▶ **Problem to work on**: Retype, without any change, the first line of the records and every line after it through the one containing "in the shapes.".

▶ **Data extract**:
--------------------------------

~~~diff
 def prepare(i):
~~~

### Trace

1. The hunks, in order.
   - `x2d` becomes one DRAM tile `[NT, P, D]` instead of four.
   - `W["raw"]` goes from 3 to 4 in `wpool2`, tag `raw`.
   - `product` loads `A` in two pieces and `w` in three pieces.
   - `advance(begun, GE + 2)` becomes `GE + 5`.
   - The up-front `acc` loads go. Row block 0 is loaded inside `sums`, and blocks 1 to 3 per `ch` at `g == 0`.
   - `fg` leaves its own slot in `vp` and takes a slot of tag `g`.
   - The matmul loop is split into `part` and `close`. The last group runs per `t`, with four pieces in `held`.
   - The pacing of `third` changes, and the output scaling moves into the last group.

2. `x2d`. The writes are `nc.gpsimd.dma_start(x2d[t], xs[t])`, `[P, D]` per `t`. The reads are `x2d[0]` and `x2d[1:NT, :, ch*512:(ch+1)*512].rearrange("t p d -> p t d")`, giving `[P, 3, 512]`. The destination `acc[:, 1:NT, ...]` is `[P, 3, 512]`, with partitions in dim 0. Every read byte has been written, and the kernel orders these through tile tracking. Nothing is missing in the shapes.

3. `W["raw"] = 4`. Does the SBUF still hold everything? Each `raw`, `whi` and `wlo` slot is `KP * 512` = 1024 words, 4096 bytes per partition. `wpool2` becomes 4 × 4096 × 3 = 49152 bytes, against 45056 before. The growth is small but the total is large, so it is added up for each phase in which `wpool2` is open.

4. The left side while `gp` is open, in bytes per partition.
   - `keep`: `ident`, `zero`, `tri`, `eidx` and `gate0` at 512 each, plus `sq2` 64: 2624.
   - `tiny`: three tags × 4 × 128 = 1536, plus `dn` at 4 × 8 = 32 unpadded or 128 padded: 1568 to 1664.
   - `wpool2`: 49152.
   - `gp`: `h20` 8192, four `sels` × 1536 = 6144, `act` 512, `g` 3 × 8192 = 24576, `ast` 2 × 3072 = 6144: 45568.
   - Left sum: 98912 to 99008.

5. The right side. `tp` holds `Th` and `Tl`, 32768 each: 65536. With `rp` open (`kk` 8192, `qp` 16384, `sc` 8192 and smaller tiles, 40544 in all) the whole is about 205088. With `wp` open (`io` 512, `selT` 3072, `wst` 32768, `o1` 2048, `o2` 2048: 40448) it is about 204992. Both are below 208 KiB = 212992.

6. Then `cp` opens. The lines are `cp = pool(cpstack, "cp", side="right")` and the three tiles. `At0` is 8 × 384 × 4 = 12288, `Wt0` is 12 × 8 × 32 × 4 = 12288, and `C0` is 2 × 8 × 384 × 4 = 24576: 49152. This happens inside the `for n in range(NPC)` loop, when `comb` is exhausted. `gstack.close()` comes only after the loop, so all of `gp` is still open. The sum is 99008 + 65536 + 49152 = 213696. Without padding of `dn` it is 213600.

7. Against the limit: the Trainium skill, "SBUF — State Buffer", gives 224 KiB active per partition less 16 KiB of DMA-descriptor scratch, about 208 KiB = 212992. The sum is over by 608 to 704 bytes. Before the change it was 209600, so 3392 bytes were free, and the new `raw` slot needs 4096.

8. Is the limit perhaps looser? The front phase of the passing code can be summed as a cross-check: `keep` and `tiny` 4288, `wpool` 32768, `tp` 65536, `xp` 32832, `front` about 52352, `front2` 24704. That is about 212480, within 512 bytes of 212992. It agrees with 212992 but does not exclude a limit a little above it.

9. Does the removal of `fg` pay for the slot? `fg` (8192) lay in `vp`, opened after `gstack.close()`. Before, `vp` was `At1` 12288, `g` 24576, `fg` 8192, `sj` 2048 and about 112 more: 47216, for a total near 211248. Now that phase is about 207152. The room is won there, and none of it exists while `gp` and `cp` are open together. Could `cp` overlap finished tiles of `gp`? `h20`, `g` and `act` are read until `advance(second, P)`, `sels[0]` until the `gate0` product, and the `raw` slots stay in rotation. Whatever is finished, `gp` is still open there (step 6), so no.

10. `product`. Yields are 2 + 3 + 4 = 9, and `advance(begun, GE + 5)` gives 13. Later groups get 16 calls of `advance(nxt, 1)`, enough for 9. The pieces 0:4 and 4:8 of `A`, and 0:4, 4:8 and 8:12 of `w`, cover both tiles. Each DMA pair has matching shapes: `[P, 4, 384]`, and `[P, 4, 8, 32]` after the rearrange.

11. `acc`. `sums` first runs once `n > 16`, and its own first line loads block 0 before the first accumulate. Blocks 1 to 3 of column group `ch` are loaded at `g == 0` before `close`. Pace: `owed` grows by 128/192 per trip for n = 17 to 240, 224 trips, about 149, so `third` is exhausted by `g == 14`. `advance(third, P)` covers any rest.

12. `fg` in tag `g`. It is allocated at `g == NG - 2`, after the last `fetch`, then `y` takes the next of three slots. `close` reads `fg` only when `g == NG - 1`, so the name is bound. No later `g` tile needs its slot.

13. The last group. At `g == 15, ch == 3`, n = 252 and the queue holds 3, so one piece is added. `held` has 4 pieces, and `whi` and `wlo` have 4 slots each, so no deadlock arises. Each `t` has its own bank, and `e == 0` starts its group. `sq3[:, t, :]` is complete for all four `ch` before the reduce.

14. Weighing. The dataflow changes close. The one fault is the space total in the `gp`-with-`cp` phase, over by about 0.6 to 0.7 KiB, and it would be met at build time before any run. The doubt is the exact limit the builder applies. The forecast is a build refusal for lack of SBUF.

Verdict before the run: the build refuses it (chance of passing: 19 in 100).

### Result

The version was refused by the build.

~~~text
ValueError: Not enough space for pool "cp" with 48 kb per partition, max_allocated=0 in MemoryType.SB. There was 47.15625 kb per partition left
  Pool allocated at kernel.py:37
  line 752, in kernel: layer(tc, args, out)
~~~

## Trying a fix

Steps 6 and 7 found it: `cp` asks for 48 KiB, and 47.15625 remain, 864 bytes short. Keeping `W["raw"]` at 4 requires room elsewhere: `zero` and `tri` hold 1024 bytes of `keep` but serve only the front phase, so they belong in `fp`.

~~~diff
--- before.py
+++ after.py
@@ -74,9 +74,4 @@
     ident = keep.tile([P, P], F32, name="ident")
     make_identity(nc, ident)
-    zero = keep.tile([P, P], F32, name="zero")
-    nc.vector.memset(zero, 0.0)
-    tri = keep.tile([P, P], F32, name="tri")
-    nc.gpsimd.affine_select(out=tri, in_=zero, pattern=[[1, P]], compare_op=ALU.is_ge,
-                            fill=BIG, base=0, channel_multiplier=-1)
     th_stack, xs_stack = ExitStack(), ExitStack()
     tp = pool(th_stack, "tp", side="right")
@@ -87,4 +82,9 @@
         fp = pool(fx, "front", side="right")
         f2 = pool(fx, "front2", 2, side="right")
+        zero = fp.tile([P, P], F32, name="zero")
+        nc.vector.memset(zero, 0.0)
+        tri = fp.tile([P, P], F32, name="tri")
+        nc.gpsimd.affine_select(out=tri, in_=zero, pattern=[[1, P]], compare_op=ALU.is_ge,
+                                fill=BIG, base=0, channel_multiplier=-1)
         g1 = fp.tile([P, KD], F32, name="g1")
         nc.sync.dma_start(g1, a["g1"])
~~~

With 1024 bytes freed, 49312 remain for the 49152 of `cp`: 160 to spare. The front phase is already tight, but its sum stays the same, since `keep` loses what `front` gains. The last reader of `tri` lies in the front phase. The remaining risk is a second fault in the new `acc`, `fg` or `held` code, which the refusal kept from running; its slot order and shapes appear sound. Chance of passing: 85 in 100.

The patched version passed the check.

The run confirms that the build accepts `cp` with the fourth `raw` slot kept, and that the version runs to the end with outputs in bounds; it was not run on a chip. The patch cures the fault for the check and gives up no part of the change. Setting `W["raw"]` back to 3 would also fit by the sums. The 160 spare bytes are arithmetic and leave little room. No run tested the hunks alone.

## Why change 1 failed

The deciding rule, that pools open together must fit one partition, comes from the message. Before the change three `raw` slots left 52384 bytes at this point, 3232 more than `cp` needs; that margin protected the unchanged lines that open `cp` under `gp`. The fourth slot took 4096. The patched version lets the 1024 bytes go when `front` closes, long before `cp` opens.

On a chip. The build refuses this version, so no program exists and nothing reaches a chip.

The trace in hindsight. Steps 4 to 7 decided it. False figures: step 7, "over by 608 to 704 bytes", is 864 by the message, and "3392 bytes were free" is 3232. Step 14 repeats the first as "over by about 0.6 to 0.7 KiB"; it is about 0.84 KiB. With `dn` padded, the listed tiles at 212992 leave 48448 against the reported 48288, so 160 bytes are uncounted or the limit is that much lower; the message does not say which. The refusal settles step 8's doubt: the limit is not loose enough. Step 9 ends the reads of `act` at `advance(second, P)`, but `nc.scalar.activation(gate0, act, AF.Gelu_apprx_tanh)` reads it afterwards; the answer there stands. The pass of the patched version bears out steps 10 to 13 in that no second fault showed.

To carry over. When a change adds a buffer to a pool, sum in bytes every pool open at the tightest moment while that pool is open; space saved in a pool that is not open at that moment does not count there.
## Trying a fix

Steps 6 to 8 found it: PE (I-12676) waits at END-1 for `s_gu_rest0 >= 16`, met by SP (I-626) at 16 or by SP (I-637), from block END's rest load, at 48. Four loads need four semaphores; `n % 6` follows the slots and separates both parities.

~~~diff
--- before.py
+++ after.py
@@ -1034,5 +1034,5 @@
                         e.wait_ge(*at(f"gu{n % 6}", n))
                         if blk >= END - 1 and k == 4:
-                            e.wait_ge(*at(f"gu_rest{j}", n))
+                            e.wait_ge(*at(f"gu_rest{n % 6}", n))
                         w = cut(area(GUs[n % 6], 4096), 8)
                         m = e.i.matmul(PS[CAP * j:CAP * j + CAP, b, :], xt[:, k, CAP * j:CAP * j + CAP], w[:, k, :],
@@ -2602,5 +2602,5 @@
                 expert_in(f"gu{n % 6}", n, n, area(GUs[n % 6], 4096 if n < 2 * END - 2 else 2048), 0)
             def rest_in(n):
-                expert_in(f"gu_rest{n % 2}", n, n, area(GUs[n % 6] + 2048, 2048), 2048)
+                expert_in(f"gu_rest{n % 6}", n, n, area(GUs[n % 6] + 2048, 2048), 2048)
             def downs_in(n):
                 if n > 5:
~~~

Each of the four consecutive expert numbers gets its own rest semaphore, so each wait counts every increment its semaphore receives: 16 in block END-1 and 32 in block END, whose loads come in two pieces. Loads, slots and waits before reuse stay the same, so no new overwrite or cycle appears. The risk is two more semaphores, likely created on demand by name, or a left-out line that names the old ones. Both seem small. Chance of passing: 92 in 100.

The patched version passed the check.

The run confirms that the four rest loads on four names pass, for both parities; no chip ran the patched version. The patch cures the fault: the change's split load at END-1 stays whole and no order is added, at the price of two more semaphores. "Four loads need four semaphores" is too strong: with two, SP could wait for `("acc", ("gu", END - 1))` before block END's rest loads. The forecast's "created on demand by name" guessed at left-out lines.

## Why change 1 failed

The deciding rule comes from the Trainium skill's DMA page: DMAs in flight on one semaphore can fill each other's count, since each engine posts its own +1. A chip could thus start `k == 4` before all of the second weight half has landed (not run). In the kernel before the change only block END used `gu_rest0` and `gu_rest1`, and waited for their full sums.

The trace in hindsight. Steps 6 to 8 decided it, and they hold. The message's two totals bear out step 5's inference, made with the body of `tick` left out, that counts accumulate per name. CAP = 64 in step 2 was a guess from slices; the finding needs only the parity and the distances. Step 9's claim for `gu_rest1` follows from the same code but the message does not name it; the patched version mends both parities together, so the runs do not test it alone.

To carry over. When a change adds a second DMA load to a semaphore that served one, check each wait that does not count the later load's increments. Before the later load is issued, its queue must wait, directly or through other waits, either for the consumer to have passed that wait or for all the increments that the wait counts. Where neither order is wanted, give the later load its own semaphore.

--------------------------------

▶ **Reply to the task**:
~~~diff
 def prepare(i):
~~~

### Trace

1. The hunks, in order.
   - `x2d` becomes one DRAM tile `[NT, P, D]` instead of four.
   - `W["raw"]` goes from 3 to 4 in `wpool2`, tag `raw`.
   - `product` loads `A` in two pieces and `w` in three pieces.
   - `advance(begun, GE + 2)` becomes `GE + 5`.
   - The up-front `acc` loads go. Row block 0 is loaded inside `sums`, and blocks 1 to 3 per `ch` at `g == 0`.
   - `fg` leaves its own slot in `vp` and takes a slot of tag `g`.
   - The matmul loop is split into `part` and `close`. The last group runs per `t`, with four pieces in `held`.
   - The pacing of `third` changes, and the output scaling moves into the last group.

2. `x2d`. The writes are `nc.gpsimd.dma_start(x2d[t], xs[t])`, `[P, D]` per `t`. The reads are `x2d[0]` and `x2d[1:NT, :, ch*512:(ch+1)*512].rearrange("t p d -> p t d")`, giving `[P, 3, 512]`. The destination `acc[:, 1:NT, ...]` is `[P, 3, 512]`, with partitions in dim 0. Every read byte has been written, and the kernel orders these through tile tracking. Nothing is missing in the shapes.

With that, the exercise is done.